→ **Exercise aim**
The answer must consist of every line from the entries below that contains the word "moves".

→ **Provided records**

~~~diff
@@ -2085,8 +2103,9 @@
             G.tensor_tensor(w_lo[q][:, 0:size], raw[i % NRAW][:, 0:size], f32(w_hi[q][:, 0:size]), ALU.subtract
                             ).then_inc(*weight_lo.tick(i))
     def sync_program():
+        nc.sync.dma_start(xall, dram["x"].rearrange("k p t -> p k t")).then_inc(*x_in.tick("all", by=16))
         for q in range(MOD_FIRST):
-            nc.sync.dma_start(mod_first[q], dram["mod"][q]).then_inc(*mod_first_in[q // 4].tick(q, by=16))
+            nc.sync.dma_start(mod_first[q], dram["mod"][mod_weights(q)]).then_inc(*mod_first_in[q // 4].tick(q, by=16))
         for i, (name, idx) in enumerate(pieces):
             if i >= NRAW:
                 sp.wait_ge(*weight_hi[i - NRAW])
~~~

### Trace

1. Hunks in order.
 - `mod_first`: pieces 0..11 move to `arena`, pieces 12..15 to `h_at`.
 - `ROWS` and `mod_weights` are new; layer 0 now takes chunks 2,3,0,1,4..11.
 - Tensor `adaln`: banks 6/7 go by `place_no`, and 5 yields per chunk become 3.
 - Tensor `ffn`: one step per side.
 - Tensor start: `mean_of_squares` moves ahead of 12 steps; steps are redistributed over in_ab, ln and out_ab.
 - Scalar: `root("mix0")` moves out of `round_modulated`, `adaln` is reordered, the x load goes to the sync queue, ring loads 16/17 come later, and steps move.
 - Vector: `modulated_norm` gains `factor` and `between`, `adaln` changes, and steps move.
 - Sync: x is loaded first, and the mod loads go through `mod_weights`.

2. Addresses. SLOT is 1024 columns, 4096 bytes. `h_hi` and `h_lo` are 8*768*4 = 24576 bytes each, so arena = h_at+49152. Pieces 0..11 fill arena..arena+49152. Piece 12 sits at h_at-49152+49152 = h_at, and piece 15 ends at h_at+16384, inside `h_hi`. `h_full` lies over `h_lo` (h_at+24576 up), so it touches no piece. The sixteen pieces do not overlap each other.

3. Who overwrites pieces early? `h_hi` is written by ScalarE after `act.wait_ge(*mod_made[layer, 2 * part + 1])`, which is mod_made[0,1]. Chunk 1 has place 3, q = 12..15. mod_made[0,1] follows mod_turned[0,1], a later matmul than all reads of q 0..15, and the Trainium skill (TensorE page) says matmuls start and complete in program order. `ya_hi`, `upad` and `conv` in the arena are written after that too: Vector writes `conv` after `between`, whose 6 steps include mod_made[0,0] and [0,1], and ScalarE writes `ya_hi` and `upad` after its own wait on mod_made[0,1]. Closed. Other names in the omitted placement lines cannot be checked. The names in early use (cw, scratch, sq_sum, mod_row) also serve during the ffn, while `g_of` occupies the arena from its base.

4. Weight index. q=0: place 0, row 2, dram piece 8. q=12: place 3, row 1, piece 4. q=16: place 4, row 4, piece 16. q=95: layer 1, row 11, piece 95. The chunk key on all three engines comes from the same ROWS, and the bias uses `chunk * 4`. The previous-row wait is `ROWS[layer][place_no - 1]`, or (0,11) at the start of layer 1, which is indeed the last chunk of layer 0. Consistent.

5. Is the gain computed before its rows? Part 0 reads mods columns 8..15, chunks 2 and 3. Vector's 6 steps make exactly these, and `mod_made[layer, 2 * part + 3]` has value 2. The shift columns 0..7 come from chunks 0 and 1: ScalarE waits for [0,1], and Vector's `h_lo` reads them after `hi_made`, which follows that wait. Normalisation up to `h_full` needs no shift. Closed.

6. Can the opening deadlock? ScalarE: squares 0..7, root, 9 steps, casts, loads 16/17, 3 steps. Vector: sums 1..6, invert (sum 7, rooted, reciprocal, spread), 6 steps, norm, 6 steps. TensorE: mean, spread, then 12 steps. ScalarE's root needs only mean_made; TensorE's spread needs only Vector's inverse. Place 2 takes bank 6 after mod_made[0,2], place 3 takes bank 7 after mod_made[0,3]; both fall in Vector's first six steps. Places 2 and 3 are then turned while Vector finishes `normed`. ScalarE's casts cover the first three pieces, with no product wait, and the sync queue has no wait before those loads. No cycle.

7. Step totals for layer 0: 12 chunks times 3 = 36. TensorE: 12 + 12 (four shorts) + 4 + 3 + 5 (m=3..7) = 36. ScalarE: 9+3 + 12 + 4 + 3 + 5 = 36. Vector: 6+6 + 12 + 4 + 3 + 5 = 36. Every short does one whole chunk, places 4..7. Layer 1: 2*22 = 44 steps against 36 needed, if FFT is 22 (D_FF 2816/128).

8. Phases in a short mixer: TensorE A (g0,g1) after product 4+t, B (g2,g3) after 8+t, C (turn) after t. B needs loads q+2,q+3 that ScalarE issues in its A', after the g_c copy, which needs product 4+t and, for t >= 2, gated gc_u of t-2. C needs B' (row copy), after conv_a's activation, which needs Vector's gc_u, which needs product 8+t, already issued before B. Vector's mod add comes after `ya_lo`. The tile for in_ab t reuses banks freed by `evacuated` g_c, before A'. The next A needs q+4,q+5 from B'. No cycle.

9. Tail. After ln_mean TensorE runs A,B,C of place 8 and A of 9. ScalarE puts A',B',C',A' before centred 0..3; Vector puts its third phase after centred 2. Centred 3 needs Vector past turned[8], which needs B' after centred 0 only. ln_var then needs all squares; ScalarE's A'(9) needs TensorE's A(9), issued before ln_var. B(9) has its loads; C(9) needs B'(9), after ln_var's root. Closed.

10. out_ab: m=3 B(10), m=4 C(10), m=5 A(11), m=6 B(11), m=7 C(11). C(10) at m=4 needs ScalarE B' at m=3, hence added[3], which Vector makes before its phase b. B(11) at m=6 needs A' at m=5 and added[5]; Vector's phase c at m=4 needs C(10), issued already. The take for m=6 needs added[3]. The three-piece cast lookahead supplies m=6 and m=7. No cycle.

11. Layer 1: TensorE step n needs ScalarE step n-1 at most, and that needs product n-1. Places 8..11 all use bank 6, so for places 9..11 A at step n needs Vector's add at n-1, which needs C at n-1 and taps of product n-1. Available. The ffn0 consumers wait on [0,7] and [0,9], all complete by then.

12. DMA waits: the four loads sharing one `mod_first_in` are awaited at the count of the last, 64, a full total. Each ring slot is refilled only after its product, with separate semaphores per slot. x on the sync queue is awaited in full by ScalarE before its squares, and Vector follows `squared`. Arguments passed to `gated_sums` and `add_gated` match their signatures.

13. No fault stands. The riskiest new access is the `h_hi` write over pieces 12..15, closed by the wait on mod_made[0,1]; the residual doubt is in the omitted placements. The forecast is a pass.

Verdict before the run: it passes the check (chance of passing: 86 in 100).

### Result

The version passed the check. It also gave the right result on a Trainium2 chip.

→ **Final answer**
 - Tensor start: `mean_of_squares` moves ahead of 12 steps; steps are redistributed over in_ab, ln and out_ab.
 - Scalar: `root("mix0")` moves out of `round_modulated`, `adaln` is reordered, the x load goes to the sync queue, ring loads 16/17 come later, and steps move.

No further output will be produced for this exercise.